Exercise instructions: Please report every line in the material below where the word "with" is found.

┌──

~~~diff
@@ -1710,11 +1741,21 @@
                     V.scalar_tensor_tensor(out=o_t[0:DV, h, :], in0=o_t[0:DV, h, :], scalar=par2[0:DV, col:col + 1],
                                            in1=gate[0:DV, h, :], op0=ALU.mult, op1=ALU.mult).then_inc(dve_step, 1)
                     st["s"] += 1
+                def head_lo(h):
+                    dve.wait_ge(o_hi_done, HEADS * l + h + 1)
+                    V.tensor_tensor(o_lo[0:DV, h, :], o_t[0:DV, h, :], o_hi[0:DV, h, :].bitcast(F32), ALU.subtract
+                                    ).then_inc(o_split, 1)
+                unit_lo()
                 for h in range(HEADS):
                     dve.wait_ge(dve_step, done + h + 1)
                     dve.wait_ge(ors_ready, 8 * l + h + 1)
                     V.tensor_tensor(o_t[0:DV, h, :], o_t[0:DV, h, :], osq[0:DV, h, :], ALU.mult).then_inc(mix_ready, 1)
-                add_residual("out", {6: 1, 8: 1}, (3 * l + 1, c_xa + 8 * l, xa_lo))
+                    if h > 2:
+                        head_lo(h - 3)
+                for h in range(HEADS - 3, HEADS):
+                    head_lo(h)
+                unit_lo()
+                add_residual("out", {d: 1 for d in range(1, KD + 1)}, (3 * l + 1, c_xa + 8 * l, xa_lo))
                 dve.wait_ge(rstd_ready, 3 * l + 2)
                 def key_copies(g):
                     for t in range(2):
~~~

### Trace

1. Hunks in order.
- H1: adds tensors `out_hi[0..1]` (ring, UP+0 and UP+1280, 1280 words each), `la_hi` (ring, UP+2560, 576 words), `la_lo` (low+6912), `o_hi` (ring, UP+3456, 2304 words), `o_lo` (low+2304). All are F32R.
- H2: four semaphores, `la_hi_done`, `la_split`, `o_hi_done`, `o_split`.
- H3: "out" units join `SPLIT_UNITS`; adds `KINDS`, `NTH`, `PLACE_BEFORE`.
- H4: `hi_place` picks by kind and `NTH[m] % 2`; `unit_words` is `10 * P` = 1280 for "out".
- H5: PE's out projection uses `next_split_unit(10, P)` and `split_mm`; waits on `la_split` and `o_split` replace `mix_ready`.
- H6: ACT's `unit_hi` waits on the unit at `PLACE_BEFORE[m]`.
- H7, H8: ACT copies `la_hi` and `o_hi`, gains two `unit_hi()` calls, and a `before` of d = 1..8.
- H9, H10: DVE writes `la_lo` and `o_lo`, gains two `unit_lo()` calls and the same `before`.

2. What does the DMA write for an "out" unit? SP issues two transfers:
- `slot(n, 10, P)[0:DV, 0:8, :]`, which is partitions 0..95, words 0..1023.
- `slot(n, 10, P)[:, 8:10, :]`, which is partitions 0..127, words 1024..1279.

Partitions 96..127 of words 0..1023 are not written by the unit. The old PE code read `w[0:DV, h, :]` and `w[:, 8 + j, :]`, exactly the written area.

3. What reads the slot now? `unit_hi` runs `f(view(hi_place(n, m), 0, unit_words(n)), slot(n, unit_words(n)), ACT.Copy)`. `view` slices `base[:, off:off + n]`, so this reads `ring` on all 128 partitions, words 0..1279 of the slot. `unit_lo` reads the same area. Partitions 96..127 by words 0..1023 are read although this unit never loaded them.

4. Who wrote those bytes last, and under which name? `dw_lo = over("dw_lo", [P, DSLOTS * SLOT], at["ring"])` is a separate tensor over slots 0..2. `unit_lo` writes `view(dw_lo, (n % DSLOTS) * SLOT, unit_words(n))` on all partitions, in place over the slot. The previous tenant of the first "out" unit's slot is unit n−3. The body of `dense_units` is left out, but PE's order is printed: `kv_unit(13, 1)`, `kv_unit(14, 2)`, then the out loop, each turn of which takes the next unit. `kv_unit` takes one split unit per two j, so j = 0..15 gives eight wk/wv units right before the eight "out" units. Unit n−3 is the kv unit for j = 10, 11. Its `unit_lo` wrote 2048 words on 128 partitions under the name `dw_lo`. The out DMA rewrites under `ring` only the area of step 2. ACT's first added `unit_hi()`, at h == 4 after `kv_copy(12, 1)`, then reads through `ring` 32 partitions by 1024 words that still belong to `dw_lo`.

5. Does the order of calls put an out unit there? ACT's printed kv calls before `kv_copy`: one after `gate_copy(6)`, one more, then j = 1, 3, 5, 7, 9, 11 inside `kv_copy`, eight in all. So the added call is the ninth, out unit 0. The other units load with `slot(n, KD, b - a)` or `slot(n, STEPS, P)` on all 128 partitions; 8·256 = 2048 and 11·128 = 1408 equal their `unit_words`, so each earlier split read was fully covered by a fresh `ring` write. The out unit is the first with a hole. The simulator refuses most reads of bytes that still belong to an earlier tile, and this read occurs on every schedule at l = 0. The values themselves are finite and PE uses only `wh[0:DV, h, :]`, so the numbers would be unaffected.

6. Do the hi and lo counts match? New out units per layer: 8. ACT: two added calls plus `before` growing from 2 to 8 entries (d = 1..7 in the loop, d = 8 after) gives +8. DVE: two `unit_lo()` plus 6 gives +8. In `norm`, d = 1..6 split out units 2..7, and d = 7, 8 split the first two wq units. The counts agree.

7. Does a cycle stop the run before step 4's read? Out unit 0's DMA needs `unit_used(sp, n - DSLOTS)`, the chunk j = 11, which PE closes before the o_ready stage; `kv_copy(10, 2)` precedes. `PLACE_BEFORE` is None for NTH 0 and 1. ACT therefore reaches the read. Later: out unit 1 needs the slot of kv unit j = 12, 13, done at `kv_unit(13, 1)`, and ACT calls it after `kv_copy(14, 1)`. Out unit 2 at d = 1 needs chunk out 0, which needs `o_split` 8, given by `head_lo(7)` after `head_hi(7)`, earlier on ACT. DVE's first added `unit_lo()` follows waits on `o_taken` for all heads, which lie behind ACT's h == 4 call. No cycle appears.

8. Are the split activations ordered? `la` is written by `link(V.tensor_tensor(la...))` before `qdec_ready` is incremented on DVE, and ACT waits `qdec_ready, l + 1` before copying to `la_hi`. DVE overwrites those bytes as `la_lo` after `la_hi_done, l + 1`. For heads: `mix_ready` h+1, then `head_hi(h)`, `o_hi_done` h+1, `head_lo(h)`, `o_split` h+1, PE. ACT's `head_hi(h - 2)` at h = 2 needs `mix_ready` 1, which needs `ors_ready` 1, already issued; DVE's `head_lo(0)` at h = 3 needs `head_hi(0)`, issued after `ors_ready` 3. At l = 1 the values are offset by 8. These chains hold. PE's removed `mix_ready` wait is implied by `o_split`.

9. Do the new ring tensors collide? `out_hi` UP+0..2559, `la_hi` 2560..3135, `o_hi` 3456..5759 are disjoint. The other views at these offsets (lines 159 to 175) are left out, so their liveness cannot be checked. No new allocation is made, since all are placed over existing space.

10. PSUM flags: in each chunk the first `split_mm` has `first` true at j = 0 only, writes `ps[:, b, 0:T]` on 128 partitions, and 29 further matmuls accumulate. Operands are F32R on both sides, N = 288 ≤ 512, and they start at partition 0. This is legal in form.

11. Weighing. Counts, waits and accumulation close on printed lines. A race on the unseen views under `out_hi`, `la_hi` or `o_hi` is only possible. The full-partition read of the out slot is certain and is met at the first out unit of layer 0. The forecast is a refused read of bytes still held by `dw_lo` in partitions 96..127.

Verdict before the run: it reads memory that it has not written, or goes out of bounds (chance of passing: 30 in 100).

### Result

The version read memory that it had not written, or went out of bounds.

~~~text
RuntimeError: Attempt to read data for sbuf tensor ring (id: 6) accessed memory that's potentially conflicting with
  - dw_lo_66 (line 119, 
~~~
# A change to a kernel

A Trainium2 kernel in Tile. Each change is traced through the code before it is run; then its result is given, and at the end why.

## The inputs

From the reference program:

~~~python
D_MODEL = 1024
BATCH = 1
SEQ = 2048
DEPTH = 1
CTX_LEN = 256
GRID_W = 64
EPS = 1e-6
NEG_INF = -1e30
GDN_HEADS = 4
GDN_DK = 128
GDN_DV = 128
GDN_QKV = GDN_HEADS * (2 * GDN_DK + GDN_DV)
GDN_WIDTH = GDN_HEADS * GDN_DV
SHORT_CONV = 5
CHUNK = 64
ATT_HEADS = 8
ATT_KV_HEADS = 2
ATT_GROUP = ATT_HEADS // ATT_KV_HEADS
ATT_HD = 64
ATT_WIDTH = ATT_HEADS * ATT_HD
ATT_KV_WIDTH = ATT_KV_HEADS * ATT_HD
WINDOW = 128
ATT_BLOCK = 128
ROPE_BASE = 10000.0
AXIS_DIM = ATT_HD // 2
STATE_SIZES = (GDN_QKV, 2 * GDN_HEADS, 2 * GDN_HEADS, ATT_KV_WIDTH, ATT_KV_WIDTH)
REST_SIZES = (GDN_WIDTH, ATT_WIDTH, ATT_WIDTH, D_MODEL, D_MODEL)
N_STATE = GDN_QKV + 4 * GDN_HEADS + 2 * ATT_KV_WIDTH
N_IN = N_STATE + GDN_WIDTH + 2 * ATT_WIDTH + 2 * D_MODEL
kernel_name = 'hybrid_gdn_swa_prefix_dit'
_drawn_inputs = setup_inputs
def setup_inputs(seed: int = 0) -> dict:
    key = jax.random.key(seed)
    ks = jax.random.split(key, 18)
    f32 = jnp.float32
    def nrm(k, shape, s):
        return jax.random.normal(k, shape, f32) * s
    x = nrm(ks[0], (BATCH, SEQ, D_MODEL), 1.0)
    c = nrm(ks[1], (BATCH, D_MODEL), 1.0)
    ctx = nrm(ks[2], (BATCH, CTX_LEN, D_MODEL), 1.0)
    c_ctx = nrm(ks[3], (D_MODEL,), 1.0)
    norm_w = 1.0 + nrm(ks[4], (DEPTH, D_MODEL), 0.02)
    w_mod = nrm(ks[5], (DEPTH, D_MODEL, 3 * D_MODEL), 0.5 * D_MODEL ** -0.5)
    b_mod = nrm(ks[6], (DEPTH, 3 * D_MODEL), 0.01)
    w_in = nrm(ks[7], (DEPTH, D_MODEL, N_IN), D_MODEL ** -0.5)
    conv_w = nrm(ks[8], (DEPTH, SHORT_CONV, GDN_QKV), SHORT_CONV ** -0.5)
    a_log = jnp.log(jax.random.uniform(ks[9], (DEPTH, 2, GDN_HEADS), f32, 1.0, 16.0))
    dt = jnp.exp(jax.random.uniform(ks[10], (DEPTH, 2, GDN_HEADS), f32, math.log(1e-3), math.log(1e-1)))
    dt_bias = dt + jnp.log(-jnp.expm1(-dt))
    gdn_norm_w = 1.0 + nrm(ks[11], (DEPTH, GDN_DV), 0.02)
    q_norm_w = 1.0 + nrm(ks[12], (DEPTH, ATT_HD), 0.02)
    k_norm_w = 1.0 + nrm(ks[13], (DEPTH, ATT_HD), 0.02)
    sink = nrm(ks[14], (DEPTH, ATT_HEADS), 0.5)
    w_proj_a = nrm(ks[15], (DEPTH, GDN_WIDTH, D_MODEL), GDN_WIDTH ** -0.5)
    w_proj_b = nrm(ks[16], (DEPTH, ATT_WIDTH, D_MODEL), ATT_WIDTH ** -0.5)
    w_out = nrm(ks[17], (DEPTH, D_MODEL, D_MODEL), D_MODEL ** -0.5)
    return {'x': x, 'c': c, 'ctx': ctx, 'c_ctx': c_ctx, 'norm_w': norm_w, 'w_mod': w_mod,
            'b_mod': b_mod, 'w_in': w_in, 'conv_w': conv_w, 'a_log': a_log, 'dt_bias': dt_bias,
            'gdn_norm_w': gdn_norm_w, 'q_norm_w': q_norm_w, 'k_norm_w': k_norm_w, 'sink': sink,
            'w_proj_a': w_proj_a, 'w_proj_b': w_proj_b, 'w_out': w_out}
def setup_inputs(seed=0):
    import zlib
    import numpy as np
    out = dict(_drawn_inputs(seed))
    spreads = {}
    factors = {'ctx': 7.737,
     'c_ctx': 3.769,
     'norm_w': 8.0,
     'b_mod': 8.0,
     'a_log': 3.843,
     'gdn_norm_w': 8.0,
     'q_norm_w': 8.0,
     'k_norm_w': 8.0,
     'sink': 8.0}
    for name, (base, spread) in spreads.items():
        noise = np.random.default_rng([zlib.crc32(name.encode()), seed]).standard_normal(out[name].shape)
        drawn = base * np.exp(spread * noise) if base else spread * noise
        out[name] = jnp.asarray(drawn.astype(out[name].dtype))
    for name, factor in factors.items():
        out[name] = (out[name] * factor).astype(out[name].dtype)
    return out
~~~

└──

Task output:
5. Does the order of calls put an out unit there? ACT's printed kv calls before `kv_copy`: one after `gate_copy(6)`, one more, then j = 1, 3, 5, 7, 9, 11 inside `kv_copy`, eight in all. So the added call is the ninth, out unit 0. The other units load with `slot(n, KD, b - a)` or `slot(n, STEPS, P)` on all 128 partitions; 8·256 = 2048 and 11·128 = 1408 equal their `unit_words`, so each earlier split read was fully covered by a fresh `ring` write. The out unit is the first with a hole. The simulator refuses most reads of bytes that still belong to an earlier tile, and this read occurs on every schedule at l = 0. The values themselves are finite and PE uses only `wh[0:DV, h, :]`, so the numbers would be unaffected.
RuntimeError: Attempt to read data for sbuf tensor ring (id: 6) accessed memory that's potentially conflicting with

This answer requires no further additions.